Each line below that contains the word "True" must be copied.

(Dataset entries)
=== Begin Enclosure ===

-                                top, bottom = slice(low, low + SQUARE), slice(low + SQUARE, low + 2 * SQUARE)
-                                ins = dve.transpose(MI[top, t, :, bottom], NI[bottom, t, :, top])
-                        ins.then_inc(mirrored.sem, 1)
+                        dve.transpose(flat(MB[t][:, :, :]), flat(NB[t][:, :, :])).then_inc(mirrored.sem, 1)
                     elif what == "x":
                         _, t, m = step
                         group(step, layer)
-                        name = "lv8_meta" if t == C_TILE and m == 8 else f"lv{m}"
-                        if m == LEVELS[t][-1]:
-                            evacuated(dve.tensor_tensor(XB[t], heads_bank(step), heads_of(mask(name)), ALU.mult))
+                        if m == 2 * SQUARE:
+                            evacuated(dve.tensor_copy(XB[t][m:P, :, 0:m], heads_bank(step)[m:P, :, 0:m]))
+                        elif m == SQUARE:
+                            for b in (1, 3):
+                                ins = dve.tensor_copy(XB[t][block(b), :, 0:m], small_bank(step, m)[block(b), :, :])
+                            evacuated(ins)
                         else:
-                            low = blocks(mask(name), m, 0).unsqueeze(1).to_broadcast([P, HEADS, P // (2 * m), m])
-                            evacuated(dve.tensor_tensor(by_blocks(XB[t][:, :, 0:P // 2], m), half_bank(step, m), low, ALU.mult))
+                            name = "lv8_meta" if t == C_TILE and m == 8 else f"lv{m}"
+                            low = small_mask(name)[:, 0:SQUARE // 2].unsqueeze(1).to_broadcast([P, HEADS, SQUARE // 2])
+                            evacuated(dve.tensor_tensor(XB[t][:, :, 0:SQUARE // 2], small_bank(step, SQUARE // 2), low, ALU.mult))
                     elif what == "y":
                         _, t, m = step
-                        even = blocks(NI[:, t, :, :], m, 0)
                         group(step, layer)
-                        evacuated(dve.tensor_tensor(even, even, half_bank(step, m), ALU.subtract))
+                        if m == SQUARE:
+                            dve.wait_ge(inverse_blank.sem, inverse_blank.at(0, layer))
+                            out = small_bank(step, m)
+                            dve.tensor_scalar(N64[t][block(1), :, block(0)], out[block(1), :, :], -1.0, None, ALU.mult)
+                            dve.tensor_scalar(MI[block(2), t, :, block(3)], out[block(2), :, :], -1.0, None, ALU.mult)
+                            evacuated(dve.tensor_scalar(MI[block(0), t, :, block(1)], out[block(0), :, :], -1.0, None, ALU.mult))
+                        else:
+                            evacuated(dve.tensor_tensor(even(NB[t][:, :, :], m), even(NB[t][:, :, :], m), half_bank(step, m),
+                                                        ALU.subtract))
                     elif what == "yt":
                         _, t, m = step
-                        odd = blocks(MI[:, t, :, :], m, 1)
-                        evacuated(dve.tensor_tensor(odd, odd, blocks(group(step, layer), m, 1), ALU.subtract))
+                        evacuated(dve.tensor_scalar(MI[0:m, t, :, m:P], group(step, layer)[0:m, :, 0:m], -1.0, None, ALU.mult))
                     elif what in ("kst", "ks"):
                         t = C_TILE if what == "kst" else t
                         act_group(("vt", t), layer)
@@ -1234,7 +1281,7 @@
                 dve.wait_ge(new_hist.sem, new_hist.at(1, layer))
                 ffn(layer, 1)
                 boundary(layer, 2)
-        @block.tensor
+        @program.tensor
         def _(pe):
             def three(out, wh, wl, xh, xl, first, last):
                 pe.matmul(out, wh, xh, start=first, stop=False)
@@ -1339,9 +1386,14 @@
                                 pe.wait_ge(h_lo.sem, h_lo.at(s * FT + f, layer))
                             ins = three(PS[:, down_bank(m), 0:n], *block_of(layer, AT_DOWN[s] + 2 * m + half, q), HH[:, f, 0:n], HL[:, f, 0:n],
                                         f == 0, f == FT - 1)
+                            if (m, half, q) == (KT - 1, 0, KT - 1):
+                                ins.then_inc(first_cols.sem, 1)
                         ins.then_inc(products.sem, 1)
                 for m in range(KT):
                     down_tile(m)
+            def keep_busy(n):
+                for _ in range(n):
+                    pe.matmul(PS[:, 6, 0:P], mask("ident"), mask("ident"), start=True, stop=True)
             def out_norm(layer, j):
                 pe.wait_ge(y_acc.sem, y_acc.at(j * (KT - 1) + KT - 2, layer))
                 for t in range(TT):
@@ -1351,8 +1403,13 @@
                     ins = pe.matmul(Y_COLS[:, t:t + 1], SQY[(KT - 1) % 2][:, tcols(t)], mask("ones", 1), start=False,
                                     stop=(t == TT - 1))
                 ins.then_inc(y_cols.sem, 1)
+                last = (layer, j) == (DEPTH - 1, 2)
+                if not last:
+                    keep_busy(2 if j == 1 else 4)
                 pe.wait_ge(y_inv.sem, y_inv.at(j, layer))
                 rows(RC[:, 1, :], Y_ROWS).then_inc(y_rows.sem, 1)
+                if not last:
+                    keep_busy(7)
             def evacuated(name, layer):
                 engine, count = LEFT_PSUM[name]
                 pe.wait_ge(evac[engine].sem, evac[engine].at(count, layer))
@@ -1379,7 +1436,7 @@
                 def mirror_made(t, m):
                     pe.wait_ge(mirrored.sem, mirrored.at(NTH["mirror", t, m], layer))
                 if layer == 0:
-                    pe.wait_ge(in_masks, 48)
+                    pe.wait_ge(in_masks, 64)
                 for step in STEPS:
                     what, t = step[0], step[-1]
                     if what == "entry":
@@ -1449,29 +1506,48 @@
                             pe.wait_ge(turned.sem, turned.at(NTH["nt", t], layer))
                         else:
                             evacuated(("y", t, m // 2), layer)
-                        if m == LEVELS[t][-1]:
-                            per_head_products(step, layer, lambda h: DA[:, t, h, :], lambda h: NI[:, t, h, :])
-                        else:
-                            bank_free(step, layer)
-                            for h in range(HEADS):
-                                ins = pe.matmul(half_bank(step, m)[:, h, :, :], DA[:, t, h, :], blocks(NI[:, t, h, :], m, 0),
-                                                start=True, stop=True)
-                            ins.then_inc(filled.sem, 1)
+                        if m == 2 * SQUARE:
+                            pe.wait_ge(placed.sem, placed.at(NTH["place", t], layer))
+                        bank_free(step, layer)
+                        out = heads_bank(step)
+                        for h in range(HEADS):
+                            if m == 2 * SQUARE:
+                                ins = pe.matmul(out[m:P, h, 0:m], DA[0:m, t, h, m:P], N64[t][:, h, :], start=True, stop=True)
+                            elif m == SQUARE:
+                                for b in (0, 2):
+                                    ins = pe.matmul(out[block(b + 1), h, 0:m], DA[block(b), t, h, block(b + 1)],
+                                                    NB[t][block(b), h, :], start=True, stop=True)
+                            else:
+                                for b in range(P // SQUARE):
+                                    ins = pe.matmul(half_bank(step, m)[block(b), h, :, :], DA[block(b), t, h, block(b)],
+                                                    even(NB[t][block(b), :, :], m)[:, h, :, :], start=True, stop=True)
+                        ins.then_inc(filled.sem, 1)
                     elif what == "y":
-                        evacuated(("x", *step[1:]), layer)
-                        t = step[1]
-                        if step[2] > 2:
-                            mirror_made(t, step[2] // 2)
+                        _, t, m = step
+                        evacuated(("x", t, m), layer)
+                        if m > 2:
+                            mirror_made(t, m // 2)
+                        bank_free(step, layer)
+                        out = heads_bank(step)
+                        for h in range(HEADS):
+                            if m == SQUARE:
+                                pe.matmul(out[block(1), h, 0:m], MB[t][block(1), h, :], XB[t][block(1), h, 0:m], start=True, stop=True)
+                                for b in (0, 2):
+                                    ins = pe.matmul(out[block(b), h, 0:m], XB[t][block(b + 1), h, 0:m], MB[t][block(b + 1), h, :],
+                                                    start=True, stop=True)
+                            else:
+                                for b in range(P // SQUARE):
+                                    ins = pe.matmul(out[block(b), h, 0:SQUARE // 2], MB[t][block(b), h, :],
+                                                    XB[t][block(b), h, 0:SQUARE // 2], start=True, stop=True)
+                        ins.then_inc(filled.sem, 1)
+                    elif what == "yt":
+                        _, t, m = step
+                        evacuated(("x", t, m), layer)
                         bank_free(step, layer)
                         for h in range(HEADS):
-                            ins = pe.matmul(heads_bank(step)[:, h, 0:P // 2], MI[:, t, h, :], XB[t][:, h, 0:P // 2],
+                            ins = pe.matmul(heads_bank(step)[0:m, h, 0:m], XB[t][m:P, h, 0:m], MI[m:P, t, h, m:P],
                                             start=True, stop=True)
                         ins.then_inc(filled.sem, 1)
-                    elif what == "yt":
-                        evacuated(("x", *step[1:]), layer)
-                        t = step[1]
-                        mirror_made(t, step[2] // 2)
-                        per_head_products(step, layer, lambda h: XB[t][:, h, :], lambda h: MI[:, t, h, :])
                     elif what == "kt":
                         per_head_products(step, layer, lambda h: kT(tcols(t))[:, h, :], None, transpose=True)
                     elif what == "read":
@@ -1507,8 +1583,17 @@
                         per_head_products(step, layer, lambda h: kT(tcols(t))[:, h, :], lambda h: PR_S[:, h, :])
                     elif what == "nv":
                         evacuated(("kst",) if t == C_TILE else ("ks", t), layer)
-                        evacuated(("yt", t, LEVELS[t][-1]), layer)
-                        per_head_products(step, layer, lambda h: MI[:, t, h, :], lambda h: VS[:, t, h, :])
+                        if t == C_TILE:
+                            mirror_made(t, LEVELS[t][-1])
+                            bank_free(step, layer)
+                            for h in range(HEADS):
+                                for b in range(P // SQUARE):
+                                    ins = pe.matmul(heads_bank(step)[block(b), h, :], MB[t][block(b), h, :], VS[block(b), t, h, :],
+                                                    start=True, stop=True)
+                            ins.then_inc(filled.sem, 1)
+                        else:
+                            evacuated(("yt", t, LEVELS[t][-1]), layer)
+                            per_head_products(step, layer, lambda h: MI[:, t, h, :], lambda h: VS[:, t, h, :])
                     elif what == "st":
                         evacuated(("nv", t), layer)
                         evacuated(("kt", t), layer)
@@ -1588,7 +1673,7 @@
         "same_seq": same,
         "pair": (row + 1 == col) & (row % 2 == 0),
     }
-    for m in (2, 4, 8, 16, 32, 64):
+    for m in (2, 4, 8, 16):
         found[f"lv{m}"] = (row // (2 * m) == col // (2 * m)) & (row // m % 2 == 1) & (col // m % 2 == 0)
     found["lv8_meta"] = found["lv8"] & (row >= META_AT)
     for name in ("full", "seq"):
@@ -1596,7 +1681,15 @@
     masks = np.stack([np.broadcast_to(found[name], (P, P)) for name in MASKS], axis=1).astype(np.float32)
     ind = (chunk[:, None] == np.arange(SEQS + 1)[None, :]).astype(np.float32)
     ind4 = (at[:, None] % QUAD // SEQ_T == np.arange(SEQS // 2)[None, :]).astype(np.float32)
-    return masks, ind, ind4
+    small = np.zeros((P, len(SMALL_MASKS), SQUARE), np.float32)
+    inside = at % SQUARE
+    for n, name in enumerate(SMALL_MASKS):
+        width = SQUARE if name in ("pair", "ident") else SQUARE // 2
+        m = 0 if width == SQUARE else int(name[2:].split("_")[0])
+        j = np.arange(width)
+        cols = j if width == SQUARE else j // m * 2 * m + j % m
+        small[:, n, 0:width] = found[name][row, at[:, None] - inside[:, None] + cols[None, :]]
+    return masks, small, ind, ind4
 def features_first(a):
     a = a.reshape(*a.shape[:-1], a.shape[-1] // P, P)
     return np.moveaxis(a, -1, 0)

=== End Enclosure ===

[Exercise answer]
+                    pe.matmul(PS[:, 6, 0:P], mask("ident"), mask("ident"), start=True, stop=True)
-                                                start=True, stop=True)
+                                ins = pe.matmul(out[m:P, h, 0:m], DA[0:m, t, h, m:P], N64[t][:, h, :], start=True, stop=True)
+                                                    NB[t][block(b), h, :], start=True, stop=True)
+                                                    even(NB[t][block(b), :, :], m)[:, h, :, :], start=True, stop=True)
+                                pe.matmul(out[block(1), h, 0:m], MB[t][block(1), h, :], XB[t][block(1), h, 0:m], start=True, stop=True)
+                                                    start=True, stop=True)
+                                                    XB[t][block(b), h, 0:SQUARE // 2], start=True, stop=True)
                                             start=True, stop=True)
                         per_head_products(step, layer, lambda h: kT(tcols(t))[:, h, :], None, transpose=True)
+                                                    start=True, stop=True)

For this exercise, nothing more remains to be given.